**Try it:** Filter the entries below down to the lines that hold "tables".
◇ ◇ ◇ ◇
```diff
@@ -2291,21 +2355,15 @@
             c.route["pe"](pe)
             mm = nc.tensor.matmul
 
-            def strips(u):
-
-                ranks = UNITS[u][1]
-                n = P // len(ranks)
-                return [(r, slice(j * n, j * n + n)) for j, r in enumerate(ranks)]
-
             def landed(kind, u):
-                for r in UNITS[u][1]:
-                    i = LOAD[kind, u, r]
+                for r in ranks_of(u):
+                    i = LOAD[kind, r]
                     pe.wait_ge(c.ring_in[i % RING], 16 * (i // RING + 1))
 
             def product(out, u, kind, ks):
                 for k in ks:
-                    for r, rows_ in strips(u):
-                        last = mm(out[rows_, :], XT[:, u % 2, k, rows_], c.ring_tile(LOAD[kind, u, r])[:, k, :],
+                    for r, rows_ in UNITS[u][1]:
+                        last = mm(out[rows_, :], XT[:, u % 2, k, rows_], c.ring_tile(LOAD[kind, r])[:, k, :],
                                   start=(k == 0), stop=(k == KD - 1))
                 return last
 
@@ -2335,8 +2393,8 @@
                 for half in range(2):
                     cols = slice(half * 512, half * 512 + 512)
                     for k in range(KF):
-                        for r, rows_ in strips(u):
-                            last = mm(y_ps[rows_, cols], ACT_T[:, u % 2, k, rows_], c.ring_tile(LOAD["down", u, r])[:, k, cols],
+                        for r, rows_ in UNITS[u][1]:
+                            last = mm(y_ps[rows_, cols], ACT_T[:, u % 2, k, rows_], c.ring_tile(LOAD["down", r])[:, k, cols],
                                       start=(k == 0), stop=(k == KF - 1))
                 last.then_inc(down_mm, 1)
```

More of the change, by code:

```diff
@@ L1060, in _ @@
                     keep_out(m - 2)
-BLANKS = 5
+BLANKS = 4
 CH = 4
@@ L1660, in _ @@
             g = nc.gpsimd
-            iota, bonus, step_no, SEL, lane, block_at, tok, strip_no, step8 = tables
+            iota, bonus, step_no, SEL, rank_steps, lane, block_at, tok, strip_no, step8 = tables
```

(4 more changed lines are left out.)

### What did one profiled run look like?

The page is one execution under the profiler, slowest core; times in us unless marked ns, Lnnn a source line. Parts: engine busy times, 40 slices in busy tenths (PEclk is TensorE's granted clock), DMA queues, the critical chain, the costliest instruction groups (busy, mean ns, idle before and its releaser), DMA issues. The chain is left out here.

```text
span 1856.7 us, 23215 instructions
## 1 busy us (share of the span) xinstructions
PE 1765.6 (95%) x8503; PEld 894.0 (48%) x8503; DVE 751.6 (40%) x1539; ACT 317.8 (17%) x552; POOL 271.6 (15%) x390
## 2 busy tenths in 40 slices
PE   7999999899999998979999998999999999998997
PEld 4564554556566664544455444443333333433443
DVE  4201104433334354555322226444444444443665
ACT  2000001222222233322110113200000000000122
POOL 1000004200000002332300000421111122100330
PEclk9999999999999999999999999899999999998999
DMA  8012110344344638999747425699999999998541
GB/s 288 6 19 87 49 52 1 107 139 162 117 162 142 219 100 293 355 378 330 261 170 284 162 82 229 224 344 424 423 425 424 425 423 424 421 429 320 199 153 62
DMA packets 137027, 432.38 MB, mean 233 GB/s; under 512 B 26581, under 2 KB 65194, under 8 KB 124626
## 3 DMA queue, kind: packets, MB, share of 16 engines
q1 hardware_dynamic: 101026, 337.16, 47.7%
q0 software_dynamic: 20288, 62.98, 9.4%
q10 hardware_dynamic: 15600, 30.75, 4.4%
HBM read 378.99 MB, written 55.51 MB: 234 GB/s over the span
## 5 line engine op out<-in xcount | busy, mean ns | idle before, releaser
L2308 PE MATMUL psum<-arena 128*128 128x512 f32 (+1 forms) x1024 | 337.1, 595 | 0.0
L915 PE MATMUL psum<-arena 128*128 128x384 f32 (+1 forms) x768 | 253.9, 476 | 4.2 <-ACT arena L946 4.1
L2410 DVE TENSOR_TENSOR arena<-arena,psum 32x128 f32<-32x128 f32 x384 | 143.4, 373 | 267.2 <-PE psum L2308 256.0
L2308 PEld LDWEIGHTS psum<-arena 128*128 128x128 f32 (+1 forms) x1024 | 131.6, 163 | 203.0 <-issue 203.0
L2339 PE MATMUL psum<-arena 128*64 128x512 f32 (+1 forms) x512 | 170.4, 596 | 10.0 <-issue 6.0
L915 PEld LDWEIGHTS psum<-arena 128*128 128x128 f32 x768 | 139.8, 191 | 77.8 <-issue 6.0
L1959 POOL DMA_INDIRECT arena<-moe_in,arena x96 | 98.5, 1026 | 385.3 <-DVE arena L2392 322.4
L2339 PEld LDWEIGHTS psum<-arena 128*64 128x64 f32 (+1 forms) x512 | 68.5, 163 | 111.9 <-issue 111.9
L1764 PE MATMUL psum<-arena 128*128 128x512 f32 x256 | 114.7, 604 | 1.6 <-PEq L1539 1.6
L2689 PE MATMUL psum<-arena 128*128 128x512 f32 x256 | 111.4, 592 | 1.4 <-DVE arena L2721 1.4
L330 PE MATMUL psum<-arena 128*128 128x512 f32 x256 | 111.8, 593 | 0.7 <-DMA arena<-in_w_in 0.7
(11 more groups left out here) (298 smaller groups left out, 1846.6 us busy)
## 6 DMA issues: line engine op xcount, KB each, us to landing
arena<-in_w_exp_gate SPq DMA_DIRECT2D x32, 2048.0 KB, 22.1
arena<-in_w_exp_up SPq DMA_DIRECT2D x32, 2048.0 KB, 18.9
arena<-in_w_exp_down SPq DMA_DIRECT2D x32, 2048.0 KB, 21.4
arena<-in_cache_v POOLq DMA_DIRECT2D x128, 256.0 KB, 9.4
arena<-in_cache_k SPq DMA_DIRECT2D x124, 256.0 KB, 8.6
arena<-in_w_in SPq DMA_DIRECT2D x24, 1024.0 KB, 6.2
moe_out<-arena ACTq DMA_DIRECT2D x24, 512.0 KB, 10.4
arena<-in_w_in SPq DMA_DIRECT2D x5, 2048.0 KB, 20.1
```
◇ ◇ ◇ ◇
**Response area:**
-            iota, bonus, step_no, SEL, lane, block_at, tok, strip_no, step8 = tables
+            iota, bonus, step_no, SEL, rank_steps, lane, block_at, tok, strip_no, step8 = tables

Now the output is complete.